## EXERCISE
Repeat verbatim, and only, the lines of the data below, beginning at the line that contains "1. Hunks, in order." and stopping after the line that contains "- The remaining".

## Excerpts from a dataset
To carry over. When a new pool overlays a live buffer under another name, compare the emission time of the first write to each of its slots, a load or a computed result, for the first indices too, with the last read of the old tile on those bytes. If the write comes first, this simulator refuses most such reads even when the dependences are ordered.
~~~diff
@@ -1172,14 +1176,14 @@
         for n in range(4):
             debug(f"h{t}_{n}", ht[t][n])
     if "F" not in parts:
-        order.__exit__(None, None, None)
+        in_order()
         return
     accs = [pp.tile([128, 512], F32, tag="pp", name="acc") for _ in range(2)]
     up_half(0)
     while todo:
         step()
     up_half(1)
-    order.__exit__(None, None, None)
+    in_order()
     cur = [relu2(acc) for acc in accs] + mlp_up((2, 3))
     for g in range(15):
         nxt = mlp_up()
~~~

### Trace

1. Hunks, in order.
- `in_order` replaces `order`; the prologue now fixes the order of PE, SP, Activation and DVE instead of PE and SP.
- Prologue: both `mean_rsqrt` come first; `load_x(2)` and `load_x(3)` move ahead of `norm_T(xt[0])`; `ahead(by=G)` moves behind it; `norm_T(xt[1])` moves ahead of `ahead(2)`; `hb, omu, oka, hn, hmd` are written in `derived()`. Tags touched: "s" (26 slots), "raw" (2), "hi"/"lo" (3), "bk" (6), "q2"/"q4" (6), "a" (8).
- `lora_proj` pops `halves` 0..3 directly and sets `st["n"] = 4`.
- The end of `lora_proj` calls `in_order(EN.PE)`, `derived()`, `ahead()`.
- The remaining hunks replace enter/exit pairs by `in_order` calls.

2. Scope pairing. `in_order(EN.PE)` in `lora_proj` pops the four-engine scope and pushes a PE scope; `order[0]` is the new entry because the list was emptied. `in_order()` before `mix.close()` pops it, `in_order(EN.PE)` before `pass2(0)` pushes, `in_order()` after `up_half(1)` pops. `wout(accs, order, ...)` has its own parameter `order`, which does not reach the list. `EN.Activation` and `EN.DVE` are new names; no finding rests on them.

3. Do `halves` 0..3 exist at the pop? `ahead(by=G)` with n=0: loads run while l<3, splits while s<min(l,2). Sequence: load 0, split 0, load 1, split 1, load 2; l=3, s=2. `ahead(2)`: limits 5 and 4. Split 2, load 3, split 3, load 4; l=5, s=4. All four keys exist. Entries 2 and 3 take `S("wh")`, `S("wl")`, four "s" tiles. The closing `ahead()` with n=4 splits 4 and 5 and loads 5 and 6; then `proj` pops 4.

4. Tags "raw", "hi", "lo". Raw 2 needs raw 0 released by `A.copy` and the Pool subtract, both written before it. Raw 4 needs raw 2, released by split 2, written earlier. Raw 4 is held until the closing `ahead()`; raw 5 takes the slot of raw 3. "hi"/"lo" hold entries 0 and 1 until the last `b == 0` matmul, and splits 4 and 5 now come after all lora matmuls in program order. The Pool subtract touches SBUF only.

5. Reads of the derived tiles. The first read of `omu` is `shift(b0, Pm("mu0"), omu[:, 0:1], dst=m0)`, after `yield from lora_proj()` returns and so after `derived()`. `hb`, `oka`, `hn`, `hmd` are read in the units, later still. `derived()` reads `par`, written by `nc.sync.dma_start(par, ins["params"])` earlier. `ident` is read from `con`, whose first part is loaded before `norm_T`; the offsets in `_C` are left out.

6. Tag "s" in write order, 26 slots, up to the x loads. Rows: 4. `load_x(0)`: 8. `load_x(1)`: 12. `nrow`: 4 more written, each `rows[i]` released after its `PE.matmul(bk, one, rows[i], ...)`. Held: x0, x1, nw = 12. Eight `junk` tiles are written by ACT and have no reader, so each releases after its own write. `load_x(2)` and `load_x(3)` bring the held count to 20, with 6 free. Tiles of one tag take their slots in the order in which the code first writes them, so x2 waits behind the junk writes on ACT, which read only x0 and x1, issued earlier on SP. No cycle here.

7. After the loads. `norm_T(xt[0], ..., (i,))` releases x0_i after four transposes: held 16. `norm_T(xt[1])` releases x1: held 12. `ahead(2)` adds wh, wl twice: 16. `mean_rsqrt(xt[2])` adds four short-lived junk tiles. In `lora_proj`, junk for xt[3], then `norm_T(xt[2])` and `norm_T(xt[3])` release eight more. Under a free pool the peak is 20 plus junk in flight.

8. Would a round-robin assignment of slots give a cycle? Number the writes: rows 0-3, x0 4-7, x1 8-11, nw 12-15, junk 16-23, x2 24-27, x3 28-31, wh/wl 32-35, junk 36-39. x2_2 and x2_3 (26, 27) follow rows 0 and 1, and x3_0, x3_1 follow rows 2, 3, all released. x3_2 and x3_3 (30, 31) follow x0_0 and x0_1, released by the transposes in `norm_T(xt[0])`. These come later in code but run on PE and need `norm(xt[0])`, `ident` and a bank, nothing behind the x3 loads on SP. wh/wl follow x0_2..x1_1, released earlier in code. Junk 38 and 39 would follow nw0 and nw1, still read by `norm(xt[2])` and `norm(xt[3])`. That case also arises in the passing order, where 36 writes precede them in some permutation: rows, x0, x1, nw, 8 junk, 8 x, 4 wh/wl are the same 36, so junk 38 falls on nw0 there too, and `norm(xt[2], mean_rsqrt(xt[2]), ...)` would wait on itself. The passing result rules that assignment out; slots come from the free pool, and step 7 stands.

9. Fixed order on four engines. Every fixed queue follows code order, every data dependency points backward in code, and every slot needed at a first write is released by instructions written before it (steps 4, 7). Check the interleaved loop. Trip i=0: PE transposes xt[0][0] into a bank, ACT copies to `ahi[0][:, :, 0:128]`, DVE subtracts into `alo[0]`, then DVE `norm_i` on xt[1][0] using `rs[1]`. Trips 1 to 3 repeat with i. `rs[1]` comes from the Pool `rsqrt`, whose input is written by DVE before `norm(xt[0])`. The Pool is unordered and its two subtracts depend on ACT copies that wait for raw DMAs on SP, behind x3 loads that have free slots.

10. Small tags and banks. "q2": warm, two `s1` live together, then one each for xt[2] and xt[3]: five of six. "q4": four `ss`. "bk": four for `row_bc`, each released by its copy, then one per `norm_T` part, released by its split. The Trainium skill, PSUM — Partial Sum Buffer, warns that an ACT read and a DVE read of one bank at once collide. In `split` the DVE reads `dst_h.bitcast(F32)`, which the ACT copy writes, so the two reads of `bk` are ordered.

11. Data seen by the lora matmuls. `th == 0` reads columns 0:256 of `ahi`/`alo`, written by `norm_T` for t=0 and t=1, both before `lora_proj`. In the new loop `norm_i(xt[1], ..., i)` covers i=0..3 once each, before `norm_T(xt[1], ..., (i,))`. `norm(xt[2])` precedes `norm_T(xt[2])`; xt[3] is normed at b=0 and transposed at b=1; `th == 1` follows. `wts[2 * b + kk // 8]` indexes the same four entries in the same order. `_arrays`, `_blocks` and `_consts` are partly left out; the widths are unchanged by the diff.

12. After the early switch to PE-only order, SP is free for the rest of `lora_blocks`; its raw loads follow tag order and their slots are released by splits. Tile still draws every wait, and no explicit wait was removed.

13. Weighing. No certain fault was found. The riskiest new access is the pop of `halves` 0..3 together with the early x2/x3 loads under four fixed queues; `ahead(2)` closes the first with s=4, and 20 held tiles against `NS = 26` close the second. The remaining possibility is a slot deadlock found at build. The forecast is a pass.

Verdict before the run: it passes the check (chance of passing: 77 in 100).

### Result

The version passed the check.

## EXERCISE ANSWER
1. Hunks, in order.
- `in_order` replaces `order`; the prologue now fixes the order of PE, SP, Activation and DVE instead of PE and SP.
- Prologue: both `mean_rsqrt` come first; `load_x(2)` and `load_x(3)` move ahead of `norm_T(xt[0])`; `ahead(by=G)` moves behind it; `norm_T(xt[1])` moves ahead of `ahead(2)`; `hb, omu, oka, hn, hmd` are written in `derived()`. Tags touched: "s" (26 slots), "raw" (2), "hi"/"lo" (3), "bk" (6), "q2"/"q4" (6), "a" (8).
- `lora_proj` pops `halves` 0..3 directly and sets `st["n"] = 4`.
- The end of `lora_proj` calls `in_order(EN.PE)`, `derived()`, `ahead()`.
- The remaining hunks replace enter/exit pairs by `in_order` calls.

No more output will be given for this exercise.